_Problem to solve:_ Both the line containing "MOD_INIT_SCALE = 0.1" and the line containing "mod_b = nrm(ks[3], (DEPTH, N_MOD" belong to the span. Output exactly that span from the listing below, and nothing outside it.

# # # # # # #

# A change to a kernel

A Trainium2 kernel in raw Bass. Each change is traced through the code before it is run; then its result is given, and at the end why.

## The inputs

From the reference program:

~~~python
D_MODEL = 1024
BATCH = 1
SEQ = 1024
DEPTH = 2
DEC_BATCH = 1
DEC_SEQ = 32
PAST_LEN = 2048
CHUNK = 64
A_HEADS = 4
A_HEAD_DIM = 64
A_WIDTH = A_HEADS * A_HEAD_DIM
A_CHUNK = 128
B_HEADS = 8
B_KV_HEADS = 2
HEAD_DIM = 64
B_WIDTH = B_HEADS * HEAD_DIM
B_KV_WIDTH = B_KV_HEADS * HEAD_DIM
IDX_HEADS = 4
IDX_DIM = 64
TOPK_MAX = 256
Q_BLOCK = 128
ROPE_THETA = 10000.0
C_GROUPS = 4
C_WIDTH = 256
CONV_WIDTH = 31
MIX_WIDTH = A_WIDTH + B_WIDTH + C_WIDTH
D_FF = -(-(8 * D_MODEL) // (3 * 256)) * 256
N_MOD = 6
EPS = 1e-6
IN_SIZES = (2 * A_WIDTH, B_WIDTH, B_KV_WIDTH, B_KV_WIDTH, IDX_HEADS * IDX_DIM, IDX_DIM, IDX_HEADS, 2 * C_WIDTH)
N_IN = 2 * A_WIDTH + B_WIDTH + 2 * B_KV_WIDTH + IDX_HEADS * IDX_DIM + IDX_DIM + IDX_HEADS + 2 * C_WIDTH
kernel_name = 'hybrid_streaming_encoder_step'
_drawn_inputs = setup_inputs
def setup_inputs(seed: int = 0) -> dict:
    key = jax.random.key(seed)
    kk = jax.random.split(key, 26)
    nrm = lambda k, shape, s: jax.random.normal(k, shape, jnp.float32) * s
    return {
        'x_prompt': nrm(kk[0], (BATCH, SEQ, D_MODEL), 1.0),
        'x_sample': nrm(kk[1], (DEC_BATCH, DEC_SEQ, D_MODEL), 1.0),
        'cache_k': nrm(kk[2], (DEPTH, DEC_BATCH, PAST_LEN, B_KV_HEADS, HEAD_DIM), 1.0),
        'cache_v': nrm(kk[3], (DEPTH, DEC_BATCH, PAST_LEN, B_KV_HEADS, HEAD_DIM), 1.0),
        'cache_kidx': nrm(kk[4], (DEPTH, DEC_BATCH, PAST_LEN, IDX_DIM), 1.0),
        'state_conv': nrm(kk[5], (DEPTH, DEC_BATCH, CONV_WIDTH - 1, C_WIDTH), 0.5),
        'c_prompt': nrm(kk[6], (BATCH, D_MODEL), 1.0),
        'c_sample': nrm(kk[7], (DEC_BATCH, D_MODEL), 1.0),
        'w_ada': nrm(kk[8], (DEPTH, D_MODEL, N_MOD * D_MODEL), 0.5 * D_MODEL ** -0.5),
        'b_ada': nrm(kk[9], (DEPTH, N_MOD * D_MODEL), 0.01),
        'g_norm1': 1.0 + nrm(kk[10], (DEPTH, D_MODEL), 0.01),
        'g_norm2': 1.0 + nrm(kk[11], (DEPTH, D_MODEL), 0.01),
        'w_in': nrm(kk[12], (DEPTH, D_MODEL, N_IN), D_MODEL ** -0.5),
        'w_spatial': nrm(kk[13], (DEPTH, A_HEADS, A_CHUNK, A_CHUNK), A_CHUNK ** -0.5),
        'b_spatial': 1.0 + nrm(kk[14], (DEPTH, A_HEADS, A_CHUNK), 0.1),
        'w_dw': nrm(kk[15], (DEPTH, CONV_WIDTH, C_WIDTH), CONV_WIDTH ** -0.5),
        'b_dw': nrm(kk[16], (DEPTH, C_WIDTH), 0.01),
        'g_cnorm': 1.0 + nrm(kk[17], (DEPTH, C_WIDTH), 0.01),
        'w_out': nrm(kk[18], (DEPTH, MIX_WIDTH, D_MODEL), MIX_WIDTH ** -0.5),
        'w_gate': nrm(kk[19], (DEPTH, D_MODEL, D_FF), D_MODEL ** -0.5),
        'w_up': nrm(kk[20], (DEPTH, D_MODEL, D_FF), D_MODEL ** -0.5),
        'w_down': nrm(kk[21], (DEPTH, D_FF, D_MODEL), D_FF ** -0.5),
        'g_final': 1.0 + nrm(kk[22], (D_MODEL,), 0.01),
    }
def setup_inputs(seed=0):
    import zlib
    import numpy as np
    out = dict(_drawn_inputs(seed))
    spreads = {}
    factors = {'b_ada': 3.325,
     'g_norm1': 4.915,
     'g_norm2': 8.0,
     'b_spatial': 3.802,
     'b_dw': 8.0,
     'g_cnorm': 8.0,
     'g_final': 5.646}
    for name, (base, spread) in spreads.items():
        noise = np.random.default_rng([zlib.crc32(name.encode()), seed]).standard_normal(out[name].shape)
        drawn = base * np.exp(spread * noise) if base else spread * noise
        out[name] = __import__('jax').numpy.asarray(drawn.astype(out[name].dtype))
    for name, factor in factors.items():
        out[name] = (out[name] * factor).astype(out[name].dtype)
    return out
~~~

# # # # # # #

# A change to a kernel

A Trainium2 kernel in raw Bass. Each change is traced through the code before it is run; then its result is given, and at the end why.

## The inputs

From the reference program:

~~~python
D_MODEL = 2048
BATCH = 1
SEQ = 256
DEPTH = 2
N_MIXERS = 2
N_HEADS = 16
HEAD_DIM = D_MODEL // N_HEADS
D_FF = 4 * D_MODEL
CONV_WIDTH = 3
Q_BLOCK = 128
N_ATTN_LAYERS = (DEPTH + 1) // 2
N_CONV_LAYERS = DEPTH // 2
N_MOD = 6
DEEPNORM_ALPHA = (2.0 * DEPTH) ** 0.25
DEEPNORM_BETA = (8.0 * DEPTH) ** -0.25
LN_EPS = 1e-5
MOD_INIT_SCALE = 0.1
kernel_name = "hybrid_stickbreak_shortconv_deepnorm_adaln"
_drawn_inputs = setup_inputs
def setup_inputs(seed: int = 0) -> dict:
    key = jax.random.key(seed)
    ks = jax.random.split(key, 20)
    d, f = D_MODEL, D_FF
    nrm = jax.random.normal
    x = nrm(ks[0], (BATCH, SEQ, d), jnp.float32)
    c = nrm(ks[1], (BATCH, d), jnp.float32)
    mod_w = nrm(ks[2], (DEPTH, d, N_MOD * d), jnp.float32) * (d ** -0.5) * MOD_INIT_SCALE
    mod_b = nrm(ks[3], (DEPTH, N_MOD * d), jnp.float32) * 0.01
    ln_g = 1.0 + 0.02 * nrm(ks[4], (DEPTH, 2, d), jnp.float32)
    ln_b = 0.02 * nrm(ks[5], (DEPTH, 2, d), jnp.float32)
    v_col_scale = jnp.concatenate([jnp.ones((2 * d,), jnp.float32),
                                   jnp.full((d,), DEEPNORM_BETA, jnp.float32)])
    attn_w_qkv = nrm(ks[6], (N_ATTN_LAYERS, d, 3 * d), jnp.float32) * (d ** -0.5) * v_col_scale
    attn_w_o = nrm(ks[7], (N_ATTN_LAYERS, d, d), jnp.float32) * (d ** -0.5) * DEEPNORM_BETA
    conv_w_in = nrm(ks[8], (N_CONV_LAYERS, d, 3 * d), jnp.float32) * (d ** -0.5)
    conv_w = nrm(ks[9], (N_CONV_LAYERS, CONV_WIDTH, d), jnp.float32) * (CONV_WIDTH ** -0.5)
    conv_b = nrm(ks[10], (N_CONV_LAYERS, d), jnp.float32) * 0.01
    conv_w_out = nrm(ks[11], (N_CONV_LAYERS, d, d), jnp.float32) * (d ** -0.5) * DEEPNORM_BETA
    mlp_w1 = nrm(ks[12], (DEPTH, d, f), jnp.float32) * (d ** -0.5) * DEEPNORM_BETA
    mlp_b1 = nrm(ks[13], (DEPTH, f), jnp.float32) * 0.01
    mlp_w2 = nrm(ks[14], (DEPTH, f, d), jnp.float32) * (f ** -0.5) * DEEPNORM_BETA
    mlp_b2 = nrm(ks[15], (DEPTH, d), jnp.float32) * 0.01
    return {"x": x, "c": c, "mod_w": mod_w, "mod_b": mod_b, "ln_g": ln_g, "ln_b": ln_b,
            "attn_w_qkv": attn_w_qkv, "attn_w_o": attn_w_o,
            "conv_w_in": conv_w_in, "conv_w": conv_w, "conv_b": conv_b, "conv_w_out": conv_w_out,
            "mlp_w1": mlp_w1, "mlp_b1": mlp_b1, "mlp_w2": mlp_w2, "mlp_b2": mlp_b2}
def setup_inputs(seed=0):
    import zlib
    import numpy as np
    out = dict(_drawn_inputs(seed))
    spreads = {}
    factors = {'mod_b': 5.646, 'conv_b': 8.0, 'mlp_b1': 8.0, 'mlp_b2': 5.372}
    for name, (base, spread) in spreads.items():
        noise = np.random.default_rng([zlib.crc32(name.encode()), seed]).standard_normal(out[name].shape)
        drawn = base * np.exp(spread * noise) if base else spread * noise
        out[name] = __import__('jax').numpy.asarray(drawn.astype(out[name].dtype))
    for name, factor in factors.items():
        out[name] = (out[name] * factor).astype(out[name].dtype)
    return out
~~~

# # # # # # #

_Task solution:_
MOD_INIT_SCALE = 0.1
kernel_name = "hybrid_stickbreak_shortconv_deepnorm_adaln"
_drawn_inputs = setup_inputs
def setup_inputs(seed: int = 0) -> dict:
    key = jax.random.key(seed)
    ks = jax.random.split(key, 20)
    d, f = D_MODEL, D_FF
    nrm = jax.random.normal
    x = nrm(ks[0], (BATCH, SEQ, d), jnp.float32)
    c = nrm(ks[1], (BATCH, d), jnp.float32)
    mod_w = nrm(ks[2], (DEPTH, d, N_MOD * d), jnp.float32) * (d ** -0.5) * MOD_INIT_SCALE
    mod_b = nrm(ks[3], (DEPTH, N_MOD * d), jnp.float32) * 0.01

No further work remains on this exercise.